Work request:
If a line of the listing contains the string "pools", return that line.

Raw data:
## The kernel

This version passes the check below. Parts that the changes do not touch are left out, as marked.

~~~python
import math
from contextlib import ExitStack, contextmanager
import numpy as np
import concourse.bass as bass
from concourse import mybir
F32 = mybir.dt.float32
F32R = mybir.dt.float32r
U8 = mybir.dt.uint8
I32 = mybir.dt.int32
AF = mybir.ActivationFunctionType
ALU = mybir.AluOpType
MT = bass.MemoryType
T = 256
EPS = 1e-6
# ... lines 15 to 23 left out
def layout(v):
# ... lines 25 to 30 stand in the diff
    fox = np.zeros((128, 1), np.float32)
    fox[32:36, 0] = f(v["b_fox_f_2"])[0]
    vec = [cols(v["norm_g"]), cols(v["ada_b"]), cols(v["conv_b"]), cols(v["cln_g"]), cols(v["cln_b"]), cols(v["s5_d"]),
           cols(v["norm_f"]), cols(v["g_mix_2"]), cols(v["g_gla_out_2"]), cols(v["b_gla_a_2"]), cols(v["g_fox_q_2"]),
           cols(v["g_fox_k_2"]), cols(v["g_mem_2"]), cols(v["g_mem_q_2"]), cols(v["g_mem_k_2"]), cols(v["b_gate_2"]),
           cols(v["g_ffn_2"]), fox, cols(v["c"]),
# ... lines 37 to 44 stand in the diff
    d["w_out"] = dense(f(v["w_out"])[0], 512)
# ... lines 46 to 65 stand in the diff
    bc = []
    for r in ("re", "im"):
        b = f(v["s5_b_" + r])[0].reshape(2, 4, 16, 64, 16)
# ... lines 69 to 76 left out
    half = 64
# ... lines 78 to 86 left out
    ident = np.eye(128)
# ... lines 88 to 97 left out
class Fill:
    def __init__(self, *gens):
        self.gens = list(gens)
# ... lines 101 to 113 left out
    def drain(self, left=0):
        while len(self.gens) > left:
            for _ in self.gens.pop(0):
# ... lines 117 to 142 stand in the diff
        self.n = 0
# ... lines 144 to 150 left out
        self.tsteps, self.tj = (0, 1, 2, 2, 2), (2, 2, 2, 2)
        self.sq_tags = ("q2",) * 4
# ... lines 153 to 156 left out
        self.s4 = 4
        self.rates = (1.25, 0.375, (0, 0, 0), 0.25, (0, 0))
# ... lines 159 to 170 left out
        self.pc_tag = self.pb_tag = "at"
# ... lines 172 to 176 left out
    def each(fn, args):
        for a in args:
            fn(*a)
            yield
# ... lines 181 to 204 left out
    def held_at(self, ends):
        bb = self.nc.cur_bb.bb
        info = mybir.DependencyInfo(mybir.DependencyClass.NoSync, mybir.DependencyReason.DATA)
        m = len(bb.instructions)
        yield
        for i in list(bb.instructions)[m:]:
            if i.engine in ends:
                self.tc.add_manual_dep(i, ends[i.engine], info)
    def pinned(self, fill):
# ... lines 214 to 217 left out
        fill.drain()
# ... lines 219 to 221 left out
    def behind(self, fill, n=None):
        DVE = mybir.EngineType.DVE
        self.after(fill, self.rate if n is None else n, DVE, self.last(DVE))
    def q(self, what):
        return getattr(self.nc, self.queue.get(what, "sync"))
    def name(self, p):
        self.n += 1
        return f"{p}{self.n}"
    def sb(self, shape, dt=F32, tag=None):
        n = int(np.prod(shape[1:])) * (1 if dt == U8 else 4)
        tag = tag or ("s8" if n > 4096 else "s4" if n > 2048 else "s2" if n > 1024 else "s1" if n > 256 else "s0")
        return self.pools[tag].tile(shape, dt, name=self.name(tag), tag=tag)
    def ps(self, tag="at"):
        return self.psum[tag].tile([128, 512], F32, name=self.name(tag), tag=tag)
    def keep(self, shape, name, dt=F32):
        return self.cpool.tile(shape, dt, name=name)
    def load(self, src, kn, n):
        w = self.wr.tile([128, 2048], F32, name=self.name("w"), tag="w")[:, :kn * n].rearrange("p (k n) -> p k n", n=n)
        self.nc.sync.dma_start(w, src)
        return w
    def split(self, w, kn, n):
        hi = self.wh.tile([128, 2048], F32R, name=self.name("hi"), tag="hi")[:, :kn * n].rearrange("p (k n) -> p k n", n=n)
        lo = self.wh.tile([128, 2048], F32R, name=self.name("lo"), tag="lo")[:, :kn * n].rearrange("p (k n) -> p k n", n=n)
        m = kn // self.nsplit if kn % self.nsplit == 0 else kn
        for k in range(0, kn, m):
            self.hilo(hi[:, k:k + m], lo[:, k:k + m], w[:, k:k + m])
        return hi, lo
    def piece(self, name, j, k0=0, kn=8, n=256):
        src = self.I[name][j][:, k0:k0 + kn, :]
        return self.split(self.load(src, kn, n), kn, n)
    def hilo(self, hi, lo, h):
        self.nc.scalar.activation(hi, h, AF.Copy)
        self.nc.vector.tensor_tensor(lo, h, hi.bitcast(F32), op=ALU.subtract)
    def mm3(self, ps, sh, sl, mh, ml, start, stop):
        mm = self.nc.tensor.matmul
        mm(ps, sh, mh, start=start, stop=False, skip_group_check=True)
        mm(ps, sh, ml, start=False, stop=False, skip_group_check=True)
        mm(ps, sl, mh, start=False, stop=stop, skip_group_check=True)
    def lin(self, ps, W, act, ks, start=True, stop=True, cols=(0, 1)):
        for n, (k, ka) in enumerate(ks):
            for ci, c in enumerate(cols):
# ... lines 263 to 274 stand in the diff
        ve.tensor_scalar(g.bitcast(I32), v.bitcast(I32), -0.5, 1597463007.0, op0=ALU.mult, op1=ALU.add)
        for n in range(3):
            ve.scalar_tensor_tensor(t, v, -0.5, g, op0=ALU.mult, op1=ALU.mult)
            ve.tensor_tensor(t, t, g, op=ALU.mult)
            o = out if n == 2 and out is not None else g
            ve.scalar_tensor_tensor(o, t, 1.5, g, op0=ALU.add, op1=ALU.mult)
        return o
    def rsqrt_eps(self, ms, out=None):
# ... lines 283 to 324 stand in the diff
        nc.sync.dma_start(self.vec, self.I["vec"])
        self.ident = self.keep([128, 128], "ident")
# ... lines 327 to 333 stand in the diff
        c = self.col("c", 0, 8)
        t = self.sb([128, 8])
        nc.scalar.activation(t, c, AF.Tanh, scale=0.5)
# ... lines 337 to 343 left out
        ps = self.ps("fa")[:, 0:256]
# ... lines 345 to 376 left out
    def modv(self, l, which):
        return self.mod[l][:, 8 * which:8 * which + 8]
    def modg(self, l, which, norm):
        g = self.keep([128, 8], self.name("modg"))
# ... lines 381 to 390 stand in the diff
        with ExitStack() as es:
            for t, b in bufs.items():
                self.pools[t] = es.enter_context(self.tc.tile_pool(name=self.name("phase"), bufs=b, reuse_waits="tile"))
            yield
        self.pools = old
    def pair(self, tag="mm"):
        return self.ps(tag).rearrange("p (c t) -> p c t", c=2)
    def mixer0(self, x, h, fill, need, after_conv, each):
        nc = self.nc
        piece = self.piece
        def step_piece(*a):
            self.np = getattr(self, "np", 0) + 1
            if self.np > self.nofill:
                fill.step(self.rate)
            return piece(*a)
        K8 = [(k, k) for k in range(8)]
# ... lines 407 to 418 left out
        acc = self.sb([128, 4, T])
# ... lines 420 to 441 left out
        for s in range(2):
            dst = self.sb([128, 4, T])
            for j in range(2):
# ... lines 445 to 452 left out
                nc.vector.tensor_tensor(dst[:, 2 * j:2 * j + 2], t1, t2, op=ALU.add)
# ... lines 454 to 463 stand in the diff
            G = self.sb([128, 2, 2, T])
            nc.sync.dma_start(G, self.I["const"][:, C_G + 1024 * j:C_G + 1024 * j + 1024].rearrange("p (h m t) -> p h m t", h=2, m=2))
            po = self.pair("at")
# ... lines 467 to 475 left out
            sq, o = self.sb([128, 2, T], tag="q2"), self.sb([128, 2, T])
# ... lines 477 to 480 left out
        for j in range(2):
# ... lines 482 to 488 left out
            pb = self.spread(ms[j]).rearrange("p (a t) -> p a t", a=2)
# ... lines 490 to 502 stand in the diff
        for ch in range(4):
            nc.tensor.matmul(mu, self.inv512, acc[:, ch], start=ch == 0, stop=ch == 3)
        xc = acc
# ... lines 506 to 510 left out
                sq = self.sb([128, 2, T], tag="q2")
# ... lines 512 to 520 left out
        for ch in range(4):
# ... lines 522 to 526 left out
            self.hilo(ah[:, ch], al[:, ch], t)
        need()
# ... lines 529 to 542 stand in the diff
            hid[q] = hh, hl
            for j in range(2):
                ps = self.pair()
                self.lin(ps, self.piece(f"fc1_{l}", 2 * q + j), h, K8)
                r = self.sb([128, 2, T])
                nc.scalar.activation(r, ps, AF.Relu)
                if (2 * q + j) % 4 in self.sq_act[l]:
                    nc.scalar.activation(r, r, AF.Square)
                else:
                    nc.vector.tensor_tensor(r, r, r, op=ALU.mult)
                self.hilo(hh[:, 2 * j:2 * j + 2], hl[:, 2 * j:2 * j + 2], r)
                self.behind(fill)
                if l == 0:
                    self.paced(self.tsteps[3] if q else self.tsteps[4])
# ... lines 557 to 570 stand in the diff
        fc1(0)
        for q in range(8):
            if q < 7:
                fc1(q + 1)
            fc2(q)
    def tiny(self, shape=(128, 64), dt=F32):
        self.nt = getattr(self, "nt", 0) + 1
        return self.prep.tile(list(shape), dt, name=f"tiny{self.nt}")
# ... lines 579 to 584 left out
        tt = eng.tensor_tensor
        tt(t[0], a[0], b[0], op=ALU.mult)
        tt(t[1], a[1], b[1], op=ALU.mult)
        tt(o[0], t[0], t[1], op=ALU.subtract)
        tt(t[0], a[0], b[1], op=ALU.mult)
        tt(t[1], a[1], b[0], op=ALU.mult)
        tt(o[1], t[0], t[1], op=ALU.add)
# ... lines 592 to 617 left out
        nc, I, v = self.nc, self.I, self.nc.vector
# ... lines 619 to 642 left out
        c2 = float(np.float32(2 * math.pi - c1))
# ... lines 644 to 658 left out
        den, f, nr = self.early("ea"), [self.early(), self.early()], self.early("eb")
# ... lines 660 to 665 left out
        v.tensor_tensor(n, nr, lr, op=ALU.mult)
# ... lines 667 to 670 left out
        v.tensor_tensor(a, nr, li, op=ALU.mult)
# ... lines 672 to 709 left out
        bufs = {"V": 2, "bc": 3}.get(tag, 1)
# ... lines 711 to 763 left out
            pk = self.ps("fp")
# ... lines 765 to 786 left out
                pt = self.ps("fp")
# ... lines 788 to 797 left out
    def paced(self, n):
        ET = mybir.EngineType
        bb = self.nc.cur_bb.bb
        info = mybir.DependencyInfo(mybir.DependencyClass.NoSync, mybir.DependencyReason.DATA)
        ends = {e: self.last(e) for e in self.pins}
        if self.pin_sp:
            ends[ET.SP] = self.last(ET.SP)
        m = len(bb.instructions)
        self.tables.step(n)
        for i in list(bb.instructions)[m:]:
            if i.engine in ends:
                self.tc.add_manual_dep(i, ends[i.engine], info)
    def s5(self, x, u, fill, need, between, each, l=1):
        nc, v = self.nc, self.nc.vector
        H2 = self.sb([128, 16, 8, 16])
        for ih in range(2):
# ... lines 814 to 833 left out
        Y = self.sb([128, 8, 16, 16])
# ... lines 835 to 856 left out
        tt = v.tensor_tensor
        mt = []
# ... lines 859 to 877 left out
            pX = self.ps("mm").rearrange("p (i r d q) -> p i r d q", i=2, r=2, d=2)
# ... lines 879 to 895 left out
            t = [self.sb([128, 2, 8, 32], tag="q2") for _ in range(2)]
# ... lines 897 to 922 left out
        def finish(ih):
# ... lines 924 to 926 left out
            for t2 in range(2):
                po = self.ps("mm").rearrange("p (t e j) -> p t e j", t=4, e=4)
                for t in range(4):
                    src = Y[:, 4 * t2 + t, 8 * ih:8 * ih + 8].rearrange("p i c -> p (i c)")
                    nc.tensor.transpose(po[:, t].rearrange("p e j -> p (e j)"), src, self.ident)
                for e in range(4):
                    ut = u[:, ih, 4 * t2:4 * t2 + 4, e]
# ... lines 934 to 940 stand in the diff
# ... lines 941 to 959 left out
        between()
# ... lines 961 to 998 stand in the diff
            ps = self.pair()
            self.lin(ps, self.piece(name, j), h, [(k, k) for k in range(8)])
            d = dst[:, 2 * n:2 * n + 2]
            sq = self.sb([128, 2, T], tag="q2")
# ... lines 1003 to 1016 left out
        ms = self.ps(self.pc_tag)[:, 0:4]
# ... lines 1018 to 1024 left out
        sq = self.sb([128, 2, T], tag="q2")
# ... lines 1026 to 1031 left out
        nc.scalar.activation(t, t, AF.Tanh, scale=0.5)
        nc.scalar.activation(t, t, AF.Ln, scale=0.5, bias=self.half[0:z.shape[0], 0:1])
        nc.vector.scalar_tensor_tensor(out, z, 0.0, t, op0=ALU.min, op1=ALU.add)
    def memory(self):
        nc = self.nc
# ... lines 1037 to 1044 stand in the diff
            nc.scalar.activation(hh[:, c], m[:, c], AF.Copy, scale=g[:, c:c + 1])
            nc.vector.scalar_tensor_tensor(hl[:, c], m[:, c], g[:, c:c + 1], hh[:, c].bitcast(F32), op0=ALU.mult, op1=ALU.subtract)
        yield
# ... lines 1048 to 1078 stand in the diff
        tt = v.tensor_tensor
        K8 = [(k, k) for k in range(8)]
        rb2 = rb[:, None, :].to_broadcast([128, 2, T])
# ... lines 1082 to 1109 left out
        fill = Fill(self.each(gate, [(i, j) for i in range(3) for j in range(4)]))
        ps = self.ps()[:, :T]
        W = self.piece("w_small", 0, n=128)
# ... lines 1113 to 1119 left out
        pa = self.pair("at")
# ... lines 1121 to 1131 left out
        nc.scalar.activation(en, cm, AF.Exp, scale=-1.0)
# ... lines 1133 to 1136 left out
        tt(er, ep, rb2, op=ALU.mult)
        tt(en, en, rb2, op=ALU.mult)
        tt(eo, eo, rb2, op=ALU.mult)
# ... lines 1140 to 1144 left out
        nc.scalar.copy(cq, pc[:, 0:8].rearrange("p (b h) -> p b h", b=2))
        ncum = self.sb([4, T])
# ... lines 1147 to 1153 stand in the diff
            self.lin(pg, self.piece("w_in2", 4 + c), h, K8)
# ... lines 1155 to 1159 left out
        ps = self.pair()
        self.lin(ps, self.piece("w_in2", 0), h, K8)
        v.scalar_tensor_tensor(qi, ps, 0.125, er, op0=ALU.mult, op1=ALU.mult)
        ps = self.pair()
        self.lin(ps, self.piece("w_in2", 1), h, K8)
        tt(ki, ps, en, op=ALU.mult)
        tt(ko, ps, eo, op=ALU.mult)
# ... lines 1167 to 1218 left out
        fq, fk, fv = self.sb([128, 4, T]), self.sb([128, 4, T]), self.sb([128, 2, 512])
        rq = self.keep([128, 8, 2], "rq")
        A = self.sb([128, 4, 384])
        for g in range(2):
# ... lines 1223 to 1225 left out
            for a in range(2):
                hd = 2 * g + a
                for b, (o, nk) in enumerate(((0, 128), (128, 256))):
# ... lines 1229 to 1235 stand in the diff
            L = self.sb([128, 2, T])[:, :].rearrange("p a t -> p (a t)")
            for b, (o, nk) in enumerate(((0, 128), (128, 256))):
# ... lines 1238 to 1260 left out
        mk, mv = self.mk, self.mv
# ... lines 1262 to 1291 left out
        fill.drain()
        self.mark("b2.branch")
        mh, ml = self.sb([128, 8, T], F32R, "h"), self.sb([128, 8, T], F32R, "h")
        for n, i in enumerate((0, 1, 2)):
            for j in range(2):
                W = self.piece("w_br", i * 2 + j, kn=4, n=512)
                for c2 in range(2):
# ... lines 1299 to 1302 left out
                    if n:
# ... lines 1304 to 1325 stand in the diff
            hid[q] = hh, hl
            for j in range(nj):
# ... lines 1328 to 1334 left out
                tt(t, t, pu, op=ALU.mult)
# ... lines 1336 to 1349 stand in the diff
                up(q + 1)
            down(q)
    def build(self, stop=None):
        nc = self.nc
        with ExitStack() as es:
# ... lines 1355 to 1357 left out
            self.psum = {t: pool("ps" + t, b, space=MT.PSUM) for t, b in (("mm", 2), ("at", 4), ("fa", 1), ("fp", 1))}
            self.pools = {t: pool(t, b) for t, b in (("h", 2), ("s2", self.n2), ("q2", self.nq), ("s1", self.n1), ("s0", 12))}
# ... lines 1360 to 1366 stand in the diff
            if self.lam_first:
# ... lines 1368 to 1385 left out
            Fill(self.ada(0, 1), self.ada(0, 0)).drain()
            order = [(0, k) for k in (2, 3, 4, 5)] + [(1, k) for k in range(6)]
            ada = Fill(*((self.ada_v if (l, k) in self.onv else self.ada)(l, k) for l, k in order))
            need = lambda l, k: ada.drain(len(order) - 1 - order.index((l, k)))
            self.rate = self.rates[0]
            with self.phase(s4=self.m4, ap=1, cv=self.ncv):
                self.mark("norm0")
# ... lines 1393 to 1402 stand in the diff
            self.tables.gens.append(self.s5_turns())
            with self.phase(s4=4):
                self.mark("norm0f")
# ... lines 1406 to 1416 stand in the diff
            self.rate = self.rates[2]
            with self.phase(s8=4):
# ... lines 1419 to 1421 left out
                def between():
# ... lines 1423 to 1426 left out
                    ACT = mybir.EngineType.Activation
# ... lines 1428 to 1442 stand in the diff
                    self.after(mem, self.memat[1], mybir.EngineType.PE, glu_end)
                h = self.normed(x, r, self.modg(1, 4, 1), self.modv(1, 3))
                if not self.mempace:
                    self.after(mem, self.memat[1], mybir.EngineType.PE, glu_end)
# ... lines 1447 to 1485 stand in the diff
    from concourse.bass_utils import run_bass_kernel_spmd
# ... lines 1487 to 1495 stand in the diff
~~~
--
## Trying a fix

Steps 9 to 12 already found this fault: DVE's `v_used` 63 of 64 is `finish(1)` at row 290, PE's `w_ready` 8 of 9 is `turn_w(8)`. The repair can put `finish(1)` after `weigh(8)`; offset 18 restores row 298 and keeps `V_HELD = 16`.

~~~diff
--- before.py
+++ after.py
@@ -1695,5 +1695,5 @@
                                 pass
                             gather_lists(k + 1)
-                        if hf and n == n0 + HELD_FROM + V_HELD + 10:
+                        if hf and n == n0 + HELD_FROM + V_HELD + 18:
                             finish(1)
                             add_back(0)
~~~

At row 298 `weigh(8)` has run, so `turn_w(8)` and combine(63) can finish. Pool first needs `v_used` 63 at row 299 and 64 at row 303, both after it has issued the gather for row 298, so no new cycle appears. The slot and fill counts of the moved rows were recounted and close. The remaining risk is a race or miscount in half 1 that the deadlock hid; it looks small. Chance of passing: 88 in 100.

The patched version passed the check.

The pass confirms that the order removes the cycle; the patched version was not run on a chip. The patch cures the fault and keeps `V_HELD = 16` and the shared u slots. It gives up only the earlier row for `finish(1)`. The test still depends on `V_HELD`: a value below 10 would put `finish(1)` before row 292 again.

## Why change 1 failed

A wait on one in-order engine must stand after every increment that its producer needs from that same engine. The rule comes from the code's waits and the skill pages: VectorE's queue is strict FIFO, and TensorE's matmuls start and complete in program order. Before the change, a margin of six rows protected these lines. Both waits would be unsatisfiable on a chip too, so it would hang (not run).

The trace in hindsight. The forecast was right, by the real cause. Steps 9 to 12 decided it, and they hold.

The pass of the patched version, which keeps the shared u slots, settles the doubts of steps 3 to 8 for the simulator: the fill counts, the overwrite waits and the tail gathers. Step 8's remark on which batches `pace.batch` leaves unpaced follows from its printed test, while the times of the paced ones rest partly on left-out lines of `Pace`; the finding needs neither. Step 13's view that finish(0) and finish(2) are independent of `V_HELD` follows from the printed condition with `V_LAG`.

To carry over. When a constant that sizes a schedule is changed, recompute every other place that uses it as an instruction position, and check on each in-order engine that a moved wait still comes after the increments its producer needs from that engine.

Written answer:
        return self.pools[tag].tile(shape, dt, name=self.name(tag), tag=tag)
                self.pools[t] = es.enter_context(self.tc.tile_pool(name=self.name("phase"), bufs=b, reuse_waits="tile"))
        self.pools = old
            self.pools = {t: pool(t, b) for t, b in (("h", 2), ("s2", self.n2), ("q2", self.nq), ("s1", self.n1), ("s0", 12))}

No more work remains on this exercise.